* [Task goal] After finding the line containing "D_IN_PROJ = HY_COLS" below, please output that line and each following one through the line containing "import numpy as np", exactly as written.

* [Available data]
↓↓↓

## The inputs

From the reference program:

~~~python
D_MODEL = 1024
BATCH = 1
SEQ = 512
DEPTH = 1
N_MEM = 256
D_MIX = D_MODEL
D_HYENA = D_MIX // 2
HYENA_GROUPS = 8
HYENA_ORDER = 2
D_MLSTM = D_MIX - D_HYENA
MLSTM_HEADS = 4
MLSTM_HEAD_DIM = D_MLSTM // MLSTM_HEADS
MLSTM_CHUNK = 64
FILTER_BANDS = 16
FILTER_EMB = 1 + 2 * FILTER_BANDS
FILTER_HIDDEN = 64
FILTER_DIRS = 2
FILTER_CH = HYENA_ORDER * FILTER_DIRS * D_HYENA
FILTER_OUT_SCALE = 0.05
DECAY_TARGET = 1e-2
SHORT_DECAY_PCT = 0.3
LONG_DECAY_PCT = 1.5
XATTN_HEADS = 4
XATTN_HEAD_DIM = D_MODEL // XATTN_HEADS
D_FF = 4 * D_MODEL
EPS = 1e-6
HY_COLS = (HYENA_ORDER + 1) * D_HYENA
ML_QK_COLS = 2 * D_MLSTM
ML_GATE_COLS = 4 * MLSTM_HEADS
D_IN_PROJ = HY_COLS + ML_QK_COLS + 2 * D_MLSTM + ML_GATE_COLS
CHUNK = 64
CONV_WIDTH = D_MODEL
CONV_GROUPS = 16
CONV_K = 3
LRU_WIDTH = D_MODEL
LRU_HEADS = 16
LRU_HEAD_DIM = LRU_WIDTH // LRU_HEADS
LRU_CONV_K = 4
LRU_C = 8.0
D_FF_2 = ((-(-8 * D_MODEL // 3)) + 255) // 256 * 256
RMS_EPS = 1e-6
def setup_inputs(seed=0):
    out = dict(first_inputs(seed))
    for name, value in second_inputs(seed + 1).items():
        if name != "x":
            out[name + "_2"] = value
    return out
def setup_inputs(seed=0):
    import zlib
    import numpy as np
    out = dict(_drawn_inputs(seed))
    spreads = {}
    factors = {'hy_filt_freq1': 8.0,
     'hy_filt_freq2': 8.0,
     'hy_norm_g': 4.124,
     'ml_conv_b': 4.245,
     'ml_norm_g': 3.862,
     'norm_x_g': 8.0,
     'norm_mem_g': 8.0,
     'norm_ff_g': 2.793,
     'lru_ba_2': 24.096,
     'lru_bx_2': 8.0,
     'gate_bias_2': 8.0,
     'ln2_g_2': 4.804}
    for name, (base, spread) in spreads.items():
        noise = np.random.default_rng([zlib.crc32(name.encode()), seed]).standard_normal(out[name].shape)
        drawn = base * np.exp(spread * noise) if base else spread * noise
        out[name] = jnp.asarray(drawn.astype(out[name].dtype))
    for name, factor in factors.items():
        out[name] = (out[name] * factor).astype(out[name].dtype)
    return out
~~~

↑↑↑

* [Answer space]
D_IN_PROJ = HY_COLS + ML_QK_COLS + 2 * D_MLSTM + ML_GATE_COLS
CHUNK = 64
CONV_WIDTH = D_MODEL
CONV_GROUPS = 16
CONV_K = 3
LRU_WIDTH = D_MODEL
LRU_HEADS = 16
LRU_HEAD_DIM = LRU_WIDTH // LRU_HEADS
LRU_CONV_K = 4
LRU_C = 8.0
D_FF_2 = ((-(-8 * D_MODEL // 3)) + 255) // 256 * 256
RMS_EPS = 1e-6
def setup_inputs(seed=0):
    out = dict(first_inputs(seed))
    for name, value in second_inputs(seed + 1).items():
        if name != "x":
            out[name + "_2"] = value
    return out
def setup_inputs(seed=0):
    import zlib
    import numpy as np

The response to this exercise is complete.